→ Brief
Pick out every line in the data below that holds "scale".

Stored data
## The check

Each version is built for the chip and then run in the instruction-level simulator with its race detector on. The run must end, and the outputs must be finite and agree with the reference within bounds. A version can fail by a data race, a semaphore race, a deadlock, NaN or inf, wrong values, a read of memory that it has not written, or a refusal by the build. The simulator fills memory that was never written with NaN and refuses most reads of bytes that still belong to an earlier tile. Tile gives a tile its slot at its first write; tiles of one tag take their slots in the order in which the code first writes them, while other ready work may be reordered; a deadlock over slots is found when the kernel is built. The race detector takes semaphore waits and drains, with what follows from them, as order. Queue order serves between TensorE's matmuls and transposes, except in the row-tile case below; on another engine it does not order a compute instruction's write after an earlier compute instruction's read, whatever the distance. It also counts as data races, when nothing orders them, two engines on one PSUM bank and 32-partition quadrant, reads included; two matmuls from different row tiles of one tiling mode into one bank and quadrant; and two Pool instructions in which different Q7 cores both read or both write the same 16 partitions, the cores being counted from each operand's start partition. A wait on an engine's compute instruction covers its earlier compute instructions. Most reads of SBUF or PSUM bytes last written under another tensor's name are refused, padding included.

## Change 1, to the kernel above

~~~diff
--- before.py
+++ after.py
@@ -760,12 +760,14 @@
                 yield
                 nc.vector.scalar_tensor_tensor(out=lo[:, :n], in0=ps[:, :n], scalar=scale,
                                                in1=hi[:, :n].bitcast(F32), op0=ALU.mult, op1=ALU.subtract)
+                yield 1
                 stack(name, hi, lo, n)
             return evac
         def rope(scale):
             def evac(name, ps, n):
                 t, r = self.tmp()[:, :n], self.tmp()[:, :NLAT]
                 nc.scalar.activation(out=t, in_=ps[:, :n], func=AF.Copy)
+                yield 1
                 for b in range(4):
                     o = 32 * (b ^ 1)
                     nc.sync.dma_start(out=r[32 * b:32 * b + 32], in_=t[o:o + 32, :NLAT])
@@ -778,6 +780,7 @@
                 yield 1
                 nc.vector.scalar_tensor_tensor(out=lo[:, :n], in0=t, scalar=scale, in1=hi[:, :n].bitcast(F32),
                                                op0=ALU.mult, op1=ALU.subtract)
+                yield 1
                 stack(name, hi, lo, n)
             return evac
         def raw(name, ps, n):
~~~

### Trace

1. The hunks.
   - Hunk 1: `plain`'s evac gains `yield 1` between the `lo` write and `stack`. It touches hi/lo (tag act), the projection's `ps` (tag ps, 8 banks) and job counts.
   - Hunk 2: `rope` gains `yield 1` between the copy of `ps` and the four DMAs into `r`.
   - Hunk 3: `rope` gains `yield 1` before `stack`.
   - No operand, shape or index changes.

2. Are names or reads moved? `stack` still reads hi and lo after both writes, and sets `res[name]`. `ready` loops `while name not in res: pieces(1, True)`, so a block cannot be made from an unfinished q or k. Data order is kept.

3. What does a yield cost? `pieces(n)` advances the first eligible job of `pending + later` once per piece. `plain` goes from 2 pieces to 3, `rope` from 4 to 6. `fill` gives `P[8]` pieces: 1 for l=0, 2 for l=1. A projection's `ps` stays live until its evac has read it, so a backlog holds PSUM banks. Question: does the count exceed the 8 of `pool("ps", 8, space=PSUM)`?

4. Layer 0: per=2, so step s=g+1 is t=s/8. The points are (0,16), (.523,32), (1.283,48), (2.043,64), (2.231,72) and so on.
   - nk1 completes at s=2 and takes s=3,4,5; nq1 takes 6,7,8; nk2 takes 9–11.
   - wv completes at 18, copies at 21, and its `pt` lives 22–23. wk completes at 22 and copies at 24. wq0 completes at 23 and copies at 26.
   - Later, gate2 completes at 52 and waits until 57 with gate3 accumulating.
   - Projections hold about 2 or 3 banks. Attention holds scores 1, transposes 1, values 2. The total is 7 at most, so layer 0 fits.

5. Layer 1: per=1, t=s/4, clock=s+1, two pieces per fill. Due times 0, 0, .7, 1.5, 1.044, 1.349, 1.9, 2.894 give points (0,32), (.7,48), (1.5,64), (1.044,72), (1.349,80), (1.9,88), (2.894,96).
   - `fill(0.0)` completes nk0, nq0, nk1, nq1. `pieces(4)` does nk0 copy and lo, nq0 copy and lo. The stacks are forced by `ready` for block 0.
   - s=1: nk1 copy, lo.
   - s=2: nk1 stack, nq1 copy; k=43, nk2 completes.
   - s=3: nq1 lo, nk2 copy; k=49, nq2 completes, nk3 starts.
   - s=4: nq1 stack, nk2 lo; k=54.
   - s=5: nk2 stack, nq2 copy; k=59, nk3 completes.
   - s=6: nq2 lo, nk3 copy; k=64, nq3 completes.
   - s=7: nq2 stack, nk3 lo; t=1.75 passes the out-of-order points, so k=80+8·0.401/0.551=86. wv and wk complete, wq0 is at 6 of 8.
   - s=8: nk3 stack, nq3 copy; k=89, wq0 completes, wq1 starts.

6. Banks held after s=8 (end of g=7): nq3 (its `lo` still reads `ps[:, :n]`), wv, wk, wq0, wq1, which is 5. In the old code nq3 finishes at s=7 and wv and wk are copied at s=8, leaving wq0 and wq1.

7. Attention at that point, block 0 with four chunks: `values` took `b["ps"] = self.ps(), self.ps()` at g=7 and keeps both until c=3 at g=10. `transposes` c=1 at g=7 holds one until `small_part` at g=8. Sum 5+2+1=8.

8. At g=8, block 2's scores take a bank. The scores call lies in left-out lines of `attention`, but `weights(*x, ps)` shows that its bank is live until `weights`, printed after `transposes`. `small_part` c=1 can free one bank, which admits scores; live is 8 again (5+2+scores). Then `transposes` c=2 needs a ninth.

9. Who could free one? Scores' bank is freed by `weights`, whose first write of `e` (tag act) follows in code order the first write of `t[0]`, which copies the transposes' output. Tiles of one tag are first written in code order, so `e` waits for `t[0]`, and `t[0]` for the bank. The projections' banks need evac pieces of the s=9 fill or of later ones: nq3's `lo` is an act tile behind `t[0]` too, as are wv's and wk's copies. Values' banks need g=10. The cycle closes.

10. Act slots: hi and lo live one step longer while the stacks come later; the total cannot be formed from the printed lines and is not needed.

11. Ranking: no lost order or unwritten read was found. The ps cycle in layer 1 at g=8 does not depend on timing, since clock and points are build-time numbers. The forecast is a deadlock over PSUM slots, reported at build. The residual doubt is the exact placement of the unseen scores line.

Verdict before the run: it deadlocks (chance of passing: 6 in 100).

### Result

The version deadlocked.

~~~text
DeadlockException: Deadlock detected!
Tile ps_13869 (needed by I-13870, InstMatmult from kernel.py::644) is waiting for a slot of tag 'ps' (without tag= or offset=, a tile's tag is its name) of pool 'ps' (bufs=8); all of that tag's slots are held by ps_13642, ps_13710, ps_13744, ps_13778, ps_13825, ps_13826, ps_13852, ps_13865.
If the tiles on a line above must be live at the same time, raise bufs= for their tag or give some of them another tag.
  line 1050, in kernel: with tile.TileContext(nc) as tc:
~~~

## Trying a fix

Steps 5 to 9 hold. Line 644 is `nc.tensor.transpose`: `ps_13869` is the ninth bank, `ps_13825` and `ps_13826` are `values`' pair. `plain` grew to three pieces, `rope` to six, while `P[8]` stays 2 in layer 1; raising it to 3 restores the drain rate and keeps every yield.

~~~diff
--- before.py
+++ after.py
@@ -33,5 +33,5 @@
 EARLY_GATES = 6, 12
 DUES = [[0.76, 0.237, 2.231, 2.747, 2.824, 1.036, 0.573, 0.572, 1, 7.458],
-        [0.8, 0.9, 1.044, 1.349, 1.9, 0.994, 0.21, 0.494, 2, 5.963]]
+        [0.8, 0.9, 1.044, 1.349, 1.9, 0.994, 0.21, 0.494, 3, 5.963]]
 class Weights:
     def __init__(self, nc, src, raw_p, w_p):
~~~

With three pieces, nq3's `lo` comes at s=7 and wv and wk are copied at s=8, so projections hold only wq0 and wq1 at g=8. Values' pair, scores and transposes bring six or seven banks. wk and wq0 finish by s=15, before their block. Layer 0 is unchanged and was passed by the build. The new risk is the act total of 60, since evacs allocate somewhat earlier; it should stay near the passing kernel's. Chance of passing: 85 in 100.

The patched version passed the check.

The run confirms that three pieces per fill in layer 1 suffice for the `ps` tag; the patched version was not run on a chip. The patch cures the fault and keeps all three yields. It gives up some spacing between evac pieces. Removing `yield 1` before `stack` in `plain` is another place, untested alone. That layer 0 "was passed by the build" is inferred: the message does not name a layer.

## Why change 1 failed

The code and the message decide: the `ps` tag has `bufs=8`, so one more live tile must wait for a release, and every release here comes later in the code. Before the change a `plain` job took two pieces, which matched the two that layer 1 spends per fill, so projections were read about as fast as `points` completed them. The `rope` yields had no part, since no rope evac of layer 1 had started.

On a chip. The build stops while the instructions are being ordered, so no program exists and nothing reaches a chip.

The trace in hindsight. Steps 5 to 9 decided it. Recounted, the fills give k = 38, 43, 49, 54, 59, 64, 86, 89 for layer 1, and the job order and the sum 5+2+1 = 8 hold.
* * *
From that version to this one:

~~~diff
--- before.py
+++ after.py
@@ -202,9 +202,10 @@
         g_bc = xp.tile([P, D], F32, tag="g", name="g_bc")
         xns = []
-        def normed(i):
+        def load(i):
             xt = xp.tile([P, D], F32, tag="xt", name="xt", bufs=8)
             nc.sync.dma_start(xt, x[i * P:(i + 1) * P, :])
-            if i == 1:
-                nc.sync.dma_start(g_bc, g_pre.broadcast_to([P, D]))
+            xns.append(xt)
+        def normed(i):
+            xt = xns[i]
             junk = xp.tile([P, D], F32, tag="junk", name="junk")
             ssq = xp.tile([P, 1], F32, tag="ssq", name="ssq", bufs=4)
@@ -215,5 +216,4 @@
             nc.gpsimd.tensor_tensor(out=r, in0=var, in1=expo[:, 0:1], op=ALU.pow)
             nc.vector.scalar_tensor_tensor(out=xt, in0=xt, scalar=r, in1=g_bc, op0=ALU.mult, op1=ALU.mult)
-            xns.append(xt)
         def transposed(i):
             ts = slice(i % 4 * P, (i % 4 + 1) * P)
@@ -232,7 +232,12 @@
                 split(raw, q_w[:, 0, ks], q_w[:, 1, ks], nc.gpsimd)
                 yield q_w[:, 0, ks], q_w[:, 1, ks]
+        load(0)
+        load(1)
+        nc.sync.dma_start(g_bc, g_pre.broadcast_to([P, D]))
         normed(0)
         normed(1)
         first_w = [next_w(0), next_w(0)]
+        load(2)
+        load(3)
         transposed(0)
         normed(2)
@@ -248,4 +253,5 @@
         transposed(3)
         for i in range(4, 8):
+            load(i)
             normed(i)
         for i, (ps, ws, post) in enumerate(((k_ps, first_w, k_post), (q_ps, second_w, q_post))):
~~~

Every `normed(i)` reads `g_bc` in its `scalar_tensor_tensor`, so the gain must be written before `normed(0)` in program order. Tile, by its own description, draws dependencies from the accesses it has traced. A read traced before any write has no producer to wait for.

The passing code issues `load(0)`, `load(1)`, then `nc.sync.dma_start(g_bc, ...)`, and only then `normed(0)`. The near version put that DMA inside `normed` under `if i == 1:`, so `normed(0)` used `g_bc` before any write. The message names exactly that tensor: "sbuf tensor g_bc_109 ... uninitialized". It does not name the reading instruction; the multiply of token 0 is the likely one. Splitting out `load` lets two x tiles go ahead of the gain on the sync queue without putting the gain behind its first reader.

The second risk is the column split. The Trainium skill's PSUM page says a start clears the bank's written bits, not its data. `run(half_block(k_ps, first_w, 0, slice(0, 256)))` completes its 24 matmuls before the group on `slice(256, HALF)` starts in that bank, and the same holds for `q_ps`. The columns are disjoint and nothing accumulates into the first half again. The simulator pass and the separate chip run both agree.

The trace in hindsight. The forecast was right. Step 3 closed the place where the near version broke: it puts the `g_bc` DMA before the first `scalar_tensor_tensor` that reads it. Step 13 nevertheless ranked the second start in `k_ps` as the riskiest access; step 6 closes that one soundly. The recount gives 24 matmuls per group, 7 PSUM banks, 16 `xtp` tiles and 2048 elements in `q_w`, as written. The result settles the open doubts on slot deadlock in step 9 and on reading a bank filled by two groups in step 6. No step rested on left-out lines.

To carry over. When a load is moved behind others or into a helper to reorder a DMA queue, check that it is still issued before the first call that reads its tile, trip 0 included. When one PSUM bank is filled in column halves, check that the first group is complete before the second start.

→ Written solution
                 nc.vector.scalar_tensor_tensor(out=lo[:, :n], in0=ps[:, :n], scalar=scale,
         def rope(scale):
                 nc.vector.scalar_tensor_tensor(out=lo[:, :n], in0=t, scalar=scale, in1=hi[:, :n].bitcast(F32),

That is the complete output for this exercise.